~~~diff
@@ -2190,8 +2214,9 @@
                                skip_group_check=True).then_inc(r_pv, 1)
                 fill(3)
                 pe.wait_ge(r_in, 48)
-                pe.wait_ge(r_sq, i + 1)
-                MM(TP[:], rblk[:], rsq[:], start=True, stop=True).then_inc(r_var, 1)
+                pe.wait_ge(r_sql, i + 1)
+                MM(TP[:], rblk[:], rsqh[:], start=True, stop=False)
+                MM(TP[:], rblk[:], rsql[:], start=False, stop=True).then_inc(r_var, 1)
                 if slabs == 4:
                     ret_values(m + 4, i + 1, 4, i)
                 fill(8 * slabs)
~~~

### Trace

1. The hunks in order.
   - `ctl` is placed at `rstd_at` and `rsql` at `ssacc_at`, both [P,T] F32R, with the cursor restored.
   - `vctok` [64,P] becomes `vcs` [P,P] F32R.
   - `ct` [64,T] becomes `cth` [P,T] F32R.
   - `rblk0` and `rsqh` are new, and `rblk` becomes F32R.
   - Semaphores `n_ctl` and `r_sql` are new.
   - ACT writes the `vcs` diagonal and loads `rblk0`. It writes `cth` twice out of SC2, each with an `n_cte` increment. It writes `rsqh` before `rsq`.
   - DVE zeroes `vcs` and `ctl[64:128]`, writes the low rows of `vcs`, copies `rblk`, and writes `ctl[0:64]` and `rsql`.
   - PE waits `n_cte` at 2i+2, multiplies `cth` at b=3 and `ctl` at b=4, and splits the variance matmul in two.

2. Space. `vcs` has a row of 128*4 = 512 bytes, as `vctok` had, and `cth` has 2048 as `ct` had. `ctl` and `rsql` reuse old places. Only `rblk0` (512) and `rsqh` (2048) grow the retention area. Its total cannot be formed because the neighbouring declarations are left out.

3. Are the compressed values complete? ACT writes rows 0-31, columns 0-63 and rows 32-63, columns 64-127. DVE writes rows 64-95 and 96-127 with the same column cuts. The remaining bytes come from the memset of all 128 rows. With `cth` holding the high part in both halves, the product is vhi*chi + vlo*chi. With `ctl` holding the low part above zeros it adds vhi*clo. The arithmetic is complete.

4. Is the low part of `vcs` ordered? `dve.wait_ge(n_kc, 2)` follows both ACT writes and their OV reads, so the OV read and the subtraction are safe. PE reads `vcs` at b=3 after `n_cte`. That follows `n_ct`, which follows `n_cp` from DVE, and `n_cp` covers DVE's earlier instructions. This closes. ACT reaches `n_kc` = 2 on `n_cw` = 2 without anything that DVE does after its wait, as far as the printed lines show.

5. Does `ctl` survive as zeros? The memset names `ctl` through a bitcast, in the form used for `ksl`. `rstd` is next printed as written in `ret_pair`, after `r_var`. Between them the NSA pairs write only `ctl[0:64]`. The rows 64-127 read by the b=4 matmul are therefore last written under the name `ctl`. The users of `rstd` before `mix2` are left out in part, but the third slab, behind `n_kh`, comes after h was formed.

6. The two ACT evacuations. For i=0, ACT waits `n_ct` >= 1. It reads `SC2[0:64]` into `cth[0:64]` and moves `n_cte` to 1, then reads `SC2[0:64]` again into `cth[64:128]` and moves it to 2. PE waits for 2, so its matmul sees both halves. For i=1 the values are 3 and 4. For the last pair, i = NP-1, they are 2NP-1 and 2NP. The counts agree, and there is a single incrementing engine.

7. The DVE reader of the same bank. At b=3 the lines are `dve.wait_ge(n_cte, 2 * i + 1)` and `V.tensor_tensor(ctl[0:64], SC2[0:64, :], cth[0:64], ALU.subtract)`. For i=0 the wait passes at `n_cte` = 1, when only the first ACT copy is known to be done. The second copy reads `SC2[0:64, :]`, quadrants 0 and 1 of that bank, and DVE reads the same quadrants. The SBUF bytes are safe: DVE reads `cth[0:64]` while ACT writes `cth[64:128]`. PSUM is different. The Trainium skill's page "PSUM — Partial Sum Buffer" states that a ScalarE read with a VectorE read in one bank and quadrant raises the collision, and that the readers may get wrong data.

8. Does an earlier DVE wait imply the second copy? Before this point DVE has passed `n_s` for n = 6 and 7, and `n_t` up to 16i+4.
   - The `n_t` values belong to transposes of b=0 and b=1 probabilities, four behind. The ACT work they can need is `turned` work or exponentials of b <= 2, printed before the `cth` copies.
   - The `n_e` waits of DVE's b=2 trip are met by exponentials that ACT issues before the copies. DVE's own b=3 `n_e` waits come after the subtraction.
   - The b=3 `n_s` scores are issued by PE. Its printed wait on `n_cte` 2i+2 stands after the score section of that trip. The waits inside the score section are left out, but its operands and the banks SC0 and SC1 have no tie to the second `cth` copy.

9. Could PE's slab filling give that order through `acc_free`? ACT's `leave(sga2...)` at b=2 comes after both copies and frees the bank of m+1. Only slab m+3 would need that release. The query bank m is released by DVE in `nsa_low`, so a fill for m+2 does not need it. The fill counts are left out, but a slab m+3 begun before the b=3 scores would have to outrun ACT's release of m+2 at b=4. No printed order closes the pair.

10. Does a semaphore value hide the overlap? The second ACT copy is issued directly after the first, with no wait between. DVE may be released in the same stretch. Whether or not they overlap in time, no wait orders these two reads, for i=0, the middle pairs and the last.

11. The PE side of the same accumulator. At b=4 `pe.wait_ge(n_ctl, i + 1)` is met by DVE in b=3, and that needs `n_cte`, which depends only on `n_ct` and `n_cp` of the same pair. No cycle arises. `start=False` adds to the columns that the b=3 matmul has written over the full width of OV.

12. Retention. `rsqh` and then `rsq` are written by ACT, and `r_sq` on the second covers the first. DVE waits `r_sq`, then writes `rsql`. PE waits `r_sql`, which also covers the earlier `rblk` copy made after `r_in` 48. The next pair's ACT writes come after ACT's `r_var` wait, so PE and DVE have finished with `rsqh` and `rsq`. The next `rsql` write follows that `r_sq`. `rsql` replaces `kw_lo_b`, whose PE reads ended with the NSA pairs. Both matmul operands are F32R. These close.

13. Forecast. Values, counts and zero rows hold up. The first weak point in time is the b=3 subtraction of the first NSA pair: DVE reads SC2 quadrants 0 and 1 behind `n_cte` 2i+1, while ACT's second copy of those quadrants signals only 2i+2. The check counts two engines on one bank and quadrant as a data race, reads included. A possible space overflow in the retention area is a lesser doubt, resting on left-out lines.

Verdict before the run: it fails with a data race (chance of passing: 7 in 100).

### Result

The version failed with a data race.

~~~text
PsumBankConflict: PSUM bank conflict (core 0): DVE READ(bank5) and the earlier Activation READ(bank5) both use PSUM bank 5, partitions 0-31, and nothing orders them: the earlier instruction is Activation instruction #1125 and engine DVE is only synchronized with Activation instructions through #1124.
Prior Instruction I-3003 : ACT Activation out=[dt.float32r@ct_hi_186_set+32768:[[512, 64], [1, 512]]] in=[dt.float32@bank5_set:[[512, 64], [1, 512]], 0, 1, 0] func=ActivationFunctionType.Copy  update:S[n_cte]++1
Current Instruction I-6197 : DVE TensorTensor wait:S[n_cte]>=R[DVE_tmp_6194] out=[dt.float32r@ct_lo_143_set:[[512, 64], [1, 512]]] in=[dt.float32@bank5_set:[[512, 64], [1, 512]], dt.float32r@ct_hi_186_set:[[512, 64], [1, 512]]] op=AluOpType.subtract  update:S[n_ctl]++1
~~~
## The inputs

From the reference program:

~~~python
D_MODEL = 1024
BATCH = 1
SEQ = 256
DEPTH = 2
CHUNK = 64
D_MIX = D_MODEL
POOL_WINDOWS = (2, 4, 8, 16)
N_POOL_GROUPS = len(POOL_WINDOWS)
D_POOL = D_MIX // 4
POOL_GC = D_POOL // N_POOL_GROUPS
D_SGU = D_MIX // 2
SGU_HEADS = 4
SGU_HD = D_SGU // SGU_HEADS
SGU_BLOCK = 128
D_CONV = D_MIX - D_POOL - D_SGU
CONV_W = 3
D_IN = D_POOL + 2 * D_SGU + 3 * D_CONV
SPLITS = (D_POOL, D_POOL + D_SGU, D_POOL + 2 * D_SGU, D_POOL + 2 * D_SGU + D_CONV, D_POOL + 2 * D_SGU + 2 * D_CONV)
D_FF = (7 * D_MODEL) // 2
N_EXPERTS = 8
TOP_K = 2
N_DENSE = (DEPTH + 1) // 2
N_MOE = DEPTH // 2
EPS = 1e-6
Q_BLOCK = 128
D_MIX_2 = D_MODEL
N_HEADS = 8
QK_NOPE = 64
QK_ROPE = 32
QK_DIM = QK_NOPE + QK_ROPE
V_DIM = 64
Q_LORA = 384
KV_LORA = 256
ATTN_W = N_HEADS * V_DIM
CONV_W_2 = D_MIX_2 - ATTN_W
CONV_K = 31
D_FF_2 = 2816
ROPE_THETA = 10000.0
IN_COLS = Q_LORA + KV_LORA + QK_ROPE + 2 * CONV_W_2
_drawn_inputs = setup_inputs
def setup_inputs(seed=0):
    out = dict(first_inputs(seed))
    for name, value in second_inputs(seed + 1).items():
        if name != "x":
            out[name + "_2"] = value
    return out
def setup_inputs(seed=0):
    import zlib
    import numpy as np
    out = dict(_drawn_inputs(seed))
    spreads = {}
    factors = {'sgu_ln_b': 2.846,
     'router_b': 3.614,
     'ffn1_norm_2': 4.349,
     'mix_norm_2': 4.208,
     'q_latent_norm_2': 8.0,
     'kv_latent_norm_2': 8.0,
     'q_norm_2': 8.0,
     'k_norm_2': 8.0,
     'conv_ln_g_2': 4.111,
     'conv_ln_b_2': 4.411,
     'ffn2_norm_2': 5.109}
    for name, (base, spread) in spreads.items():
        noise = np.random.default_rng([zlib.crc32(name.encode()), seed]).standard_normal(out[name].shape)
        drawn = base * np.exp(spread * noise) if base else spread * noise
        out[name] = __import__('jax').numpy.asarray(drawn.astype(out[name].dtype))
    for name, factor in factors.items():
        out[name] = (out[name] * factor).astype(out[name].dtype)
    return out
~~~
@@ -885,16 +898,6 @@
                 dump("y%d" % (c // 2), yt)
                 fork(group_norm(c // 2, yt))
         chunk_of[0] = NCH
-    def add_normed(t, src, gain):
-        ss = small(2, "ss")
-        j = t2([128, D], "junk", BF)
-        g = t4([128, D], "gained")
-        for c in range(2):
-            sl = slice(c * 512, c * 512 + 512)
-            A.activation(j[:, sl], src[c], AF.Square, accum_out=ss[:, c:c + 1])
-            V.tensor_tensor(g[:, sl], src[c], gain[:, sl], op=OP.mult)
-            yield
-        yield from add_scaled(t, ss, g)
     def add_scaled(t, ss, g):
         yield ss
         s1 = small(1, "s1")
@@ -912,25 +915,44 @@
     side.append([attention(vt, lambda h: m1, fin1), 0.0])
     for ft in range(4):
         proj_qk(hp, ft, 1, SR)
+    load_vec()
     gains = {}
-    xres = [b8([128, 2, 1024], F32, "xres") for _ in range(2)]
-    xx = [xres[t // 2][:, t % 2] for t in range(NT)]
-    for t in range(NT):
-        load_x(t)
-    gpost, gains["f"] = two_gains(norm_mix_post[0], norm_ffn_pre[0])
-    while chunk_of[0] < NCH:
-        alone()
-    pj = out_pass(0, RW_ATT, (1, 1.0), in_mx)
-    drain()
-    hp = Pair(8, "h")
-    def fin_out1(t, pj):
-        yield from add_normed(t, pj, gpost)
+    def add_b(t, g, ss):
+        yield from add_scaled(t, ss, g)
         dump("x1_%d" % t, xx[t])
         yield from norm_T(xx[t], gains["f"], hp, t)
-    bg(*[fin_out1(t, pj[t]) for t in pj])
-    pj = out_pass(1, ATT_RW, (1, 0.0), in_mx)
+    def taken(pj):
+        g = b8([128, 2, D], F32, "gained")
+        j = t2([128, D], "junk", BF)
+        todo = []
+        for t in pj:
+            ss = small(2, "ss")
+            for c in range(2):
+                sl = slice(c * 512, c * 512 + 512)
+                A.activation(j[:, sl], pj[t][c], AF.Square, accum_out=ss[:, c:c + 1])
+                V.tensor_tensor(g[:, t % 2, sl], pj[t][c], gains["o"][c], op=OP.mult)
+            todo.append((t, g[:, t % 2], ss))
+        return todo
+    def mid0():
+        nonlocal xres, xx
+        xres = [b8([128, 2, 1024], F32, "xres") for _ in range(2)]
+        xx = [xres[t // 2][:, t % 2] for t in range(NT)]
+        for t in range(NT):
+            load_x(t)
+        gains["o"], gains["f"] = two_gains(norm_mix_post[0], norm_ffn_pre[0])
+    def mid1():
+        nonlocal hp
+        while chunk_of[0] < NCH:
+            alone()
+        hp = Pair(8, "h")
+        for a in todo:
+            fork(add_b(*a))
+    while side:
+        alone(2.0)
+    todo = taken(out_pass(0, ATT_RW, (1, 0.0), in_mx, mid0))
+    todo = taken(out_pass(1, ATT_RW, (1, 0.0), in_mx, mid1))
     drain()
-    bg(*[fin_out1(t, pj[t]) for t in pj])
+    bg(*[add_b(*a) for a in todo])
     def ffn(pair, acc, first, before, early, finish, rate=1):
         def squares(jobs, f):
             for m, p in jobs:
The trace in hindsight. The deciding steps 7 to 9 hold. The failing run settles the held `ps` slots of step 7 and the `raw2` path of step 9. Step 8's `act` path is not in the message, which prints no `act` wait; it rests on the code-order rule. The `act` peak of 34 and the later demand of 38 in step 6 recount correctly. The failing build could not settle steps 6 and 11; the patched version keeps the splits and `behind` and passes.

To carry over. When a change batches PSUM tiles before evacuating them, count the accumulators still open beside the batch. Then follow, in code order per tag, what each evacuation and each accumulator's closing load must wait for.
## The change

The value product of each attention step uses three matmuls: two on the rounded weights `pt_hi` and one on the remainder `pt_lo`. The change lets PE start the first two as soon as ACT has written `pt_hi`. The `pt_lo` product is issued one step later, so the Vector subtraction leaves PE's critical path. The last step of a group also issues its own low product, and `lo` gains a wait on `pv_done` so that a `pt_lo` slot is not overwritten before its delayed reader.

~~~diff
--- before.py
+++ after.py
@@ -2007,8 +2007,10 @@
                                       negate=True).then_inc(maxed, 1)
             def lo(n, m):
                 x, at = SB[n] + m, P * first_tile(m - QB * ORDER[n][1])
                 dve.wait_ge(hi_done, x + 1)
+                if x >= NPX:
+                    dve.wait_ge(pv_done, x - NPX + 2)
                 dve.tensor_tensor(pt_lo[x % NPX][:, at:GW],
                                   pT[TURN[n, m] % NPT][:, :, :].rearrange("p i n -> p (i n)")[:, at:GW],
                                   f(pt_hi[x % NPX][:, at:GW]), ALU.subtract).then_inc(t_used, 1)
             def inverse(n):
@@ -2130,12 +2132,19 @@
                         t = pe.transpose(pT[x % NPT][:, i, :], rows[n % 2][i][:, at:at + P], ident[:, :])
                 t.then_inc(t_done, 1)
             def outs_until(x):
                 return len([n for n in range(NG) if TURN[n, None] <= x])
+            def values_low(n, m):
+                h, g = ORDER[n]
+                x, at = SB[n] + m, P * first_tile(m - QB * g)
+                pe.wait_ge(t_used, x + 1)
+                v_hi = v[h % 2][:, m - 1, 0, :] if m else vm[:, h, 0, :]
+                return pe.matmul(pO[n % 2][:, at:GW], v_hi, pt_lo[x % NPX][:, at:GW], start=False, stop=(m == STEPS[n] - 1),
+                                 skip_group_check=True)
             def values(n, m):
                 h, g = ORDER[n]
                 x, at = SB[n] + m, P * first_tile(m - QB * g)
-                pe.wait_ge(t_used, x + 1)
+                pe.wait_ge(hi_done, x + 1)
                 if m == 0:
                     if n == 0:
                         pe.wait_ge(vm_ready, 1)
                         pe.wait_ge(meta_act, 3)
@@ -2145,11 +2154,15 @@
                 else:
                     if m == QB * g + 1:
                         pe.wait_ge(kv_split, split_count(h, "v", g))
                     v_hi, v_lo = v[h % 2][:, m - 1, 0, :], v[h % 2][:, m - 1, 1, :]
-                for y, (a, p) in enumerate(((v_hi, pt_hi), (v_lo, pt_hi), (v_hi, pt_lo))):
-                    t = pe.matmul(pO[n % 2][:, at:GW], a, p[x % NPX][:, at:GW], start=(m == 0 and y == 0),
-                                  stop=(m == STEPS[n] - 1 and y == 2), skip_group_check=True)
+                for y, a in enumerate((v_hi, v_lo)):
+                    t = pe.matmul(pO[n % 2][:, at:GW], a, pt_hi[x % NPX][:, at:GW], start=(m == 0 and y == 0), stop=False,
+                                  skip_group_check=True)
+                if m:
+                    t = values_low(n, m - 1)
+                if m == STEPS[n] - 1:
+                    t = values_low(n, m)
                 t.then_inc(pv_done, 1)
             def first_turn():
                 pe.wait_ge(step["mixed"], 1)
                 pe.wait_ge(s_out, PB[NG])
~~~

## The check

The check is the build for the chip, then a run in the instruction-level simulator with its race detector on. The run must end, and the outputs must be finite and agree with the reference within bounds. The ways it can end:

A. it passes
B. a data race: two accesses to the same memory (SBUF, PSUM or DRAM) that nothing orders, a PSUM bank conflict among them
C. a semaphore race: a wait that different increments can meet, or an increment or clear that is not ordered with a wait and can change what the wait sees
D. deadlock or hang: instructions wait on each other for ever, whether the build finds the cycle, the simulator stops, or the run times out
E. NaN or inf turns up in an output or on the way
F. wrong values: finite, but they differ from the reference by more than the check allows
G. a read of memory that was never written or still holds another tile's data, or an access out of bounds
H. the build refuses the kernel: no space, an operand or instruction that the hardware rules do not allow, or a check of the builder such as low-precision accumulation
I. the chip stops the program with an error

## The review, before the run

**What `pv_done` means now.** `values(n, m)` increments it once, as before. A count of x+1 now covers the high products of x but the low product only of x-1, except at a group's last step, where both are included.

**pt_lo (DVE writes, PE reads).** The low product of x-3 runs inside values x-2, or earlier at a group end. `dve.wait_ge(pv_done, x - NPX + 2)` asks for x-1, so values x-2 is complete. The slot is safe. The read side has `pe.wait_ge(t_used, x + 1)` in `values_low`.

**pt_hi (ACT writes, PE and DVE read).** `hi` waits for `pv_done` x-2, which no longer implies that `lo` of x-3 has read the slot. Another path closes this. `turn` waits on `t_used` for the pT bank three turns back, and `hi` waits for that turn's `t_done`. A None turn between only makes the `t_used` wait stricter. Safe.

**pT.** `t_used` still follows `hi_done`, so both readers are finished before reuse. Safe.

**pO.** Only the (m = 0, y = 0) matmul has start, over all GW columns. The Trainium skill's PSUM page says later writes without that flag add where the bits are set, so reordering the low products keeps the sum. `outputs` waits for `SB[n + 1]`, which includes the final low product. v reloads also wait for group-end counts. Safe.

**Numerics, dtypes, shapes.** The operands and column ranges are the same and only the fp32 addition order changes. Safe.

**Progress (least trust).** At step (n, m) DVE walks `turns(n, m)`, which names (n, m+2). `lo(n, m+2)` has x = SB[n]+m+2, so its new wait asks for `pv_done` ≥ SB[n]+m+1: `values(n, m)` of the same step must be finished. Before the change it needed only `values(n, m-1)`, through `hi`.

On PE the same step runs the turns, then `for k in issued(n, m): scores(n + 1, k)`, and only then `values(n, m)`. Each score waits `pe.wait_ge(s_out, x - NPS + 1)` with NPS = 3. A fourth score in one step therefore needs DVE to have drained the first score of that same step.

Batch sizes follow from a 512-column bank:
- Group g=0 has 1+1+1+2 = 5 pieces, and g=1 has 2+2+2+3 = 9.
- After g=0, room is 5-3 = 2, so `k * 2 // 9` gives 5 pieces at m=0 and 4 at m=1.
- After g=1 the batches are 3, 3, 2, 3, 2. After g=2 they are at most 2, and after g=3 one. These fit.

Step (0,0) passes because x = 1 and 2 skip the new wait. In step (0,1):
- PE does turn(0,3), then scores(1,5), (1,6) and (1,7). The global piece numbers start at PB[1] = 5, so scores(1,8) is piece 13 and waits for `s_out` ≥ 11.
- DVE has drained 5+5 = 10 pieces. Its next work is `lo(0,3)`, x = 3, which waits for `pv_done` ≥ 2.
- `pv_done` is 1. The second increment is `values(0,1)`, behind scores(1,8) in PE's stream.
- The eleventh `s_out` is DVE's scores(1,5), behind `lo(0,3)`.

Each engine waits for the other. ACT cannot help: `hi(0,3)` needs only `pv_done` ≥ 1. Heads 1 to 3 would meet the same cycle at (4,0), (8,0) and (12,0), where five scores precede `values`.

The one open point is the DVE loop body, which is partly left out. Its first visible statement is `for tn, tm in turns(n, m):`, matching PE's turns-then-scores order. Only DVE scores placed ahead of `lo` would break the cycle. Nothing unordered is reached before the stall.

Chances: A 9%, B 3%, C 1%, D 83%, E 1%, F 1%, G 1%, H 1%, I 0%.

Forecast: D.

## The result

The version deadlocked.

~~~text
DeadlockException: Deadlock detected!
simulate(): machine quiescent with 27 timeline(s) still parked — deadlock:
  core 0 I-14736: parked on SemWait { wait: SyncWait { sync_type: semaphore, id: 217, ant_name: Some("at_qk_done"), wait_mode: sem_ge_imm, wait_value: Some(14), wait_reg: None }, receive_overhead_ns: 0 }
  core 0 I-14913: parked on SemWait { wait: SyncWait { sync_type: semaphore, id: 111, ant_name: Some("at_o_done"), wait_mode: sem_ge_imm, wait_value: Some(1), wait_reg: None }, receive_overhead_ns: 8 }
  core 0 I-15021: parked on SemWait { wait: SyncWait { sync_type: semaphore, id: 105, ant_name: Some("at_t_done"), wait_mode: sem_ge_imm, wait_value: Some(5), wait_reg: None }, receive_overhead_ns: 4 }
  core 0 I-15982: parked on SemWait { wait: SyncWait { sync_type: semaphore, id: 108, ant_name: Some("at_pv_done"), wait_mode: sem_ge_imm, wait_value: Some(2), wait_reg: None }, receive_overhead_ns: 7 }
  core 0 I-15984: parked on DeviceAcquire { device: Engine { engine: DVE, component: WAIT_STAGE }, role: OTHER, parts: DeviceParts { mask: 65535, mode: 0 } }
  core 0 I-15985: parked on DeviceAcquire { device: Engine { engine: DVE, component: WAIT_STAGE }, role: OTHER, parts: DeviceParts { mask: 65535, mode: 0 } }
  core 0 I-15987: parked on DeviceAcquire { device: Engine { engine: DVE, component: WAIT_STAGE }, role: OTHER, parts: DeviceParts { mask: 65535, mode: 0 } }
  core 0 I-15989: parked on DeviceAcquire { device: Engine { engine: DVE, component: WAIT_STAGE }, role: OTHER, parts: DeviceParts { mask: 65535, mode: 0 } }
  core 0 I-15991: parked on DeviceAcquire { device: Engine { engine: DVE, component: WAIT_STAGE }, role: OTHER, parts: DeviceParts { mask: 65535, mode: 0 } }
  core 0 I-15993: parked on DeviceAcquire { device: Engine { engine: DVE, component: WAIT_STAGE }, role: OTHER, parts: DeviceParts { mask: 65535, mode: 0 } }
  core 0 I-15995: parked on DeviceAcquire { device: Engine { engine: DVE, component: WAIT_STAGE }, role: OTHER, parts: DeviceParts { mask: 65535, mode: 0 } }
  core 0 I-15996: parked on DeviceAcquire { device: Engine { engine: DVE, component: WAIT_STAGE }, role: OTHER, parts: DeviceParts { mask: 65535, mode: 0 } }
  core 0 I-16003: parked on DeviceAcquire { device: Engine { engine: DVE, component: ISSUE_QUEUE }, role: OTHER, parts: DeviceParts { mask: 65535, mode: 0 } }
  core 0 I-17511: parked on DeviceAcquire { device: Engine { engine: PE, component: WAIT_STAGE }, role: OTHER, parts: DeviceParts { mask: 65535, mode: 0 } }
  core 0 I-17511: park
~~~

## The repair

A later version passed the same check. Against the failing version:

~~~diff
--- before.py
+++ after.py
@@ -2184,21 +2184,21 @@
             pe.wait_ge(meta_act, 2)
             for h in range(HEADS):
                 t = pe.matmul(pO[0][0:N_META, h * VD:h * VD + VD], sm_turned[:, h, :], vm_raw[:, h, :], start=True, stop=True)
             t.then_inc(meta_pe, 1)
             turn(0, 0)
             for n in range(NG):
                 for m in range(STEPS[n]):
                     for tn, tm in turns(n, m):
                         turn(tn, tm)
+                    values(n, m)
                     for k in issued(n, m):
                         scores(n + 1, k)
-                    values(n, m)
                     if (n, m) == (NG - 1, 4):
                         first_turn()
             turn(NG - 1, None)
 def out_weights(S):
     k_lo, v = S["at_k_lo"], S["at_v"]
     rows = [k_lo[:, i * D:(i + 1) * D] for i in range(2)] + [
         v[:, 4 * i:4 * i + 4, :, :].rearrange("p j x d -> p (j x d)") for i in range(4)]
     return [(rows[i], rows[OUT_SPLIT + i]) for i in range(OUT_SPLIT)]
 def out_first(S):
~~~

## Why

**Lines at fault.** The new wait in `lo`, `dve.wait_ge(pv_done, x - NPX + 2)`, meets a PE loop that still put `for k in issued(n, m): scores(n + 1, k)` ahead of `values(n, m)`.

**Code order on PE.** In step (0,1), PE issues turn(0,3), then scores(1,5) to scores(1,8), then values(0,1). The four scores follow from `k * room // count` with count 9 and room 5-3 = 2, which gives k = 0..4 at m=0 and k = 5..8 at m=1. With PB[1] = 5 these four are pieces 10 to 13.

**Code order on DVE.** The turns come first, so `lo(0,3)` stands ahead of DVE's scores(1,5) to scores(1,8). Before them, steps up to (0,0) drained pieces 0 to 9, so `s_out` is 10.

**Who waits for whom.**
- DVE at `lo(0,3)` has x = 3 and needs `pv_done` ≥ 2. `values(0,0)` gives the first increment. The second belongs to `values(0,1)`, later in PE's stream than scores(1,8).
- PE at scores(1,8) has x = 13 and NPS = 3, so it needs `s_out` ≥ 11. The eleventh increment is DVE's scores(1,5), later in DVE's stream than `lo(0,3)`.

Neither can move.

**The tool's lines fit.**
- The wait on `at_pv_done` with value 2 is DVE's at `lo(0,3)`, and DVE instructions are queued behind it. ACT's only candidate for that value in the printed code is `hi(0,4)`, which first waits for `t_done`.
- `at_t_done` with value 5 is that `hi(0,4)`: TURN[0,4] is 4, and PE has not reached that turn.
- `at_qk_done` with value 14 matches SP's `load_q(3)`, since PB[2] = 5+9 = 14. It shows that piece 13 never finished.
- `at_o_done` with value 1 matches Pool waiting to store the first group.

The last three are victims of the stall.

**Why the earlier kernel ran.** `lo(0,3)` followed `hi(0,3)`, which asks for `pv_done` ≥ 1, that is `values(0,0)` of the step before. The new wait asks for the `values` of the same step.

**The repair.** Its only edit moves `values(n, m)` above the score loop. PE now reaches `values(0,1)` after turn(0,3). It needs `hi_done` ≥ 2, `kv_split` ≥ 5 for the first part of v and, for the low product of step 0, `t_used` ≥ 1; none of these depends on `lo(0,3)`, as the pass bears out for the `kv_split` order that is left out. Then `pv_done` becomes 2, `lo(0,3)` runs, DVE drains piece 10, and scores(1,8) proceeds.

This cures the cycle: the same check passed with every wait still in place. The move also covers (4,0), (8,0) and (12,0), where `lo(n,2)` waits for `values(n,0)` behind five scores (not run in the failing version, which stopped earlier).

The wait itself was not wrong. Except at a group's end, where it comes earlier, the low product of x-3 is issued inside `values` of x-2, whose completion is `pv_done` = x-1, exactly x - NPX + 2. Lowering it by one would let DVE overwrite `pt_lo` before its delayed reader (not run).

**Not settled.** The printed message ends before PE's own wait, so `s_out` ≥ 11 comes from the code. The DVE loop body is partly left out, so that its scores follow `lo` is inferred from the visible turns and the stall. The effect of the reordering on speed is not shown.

· · · · · · ·

- _INSTRUCTIONS FOR THE TASK_: Look over the data above and show each line that contains "trip".

- _RESPONSE FOR THIS EXERCISE_:
   - The `n_e` waits of DVE's b=2 trip are met by exponentials that ACT issues before the copies. DVE's own b=3 `n_e` waits come after the subtraction.
   - The b=3 `n_s` scores are issued by PE. Its printed wait on `n_cte` 2i+2 stands after the score section of that trip. The waits inside the score section are left out, but its operands and the banks SC0 and SC1 have no tie to the second `cth` copy.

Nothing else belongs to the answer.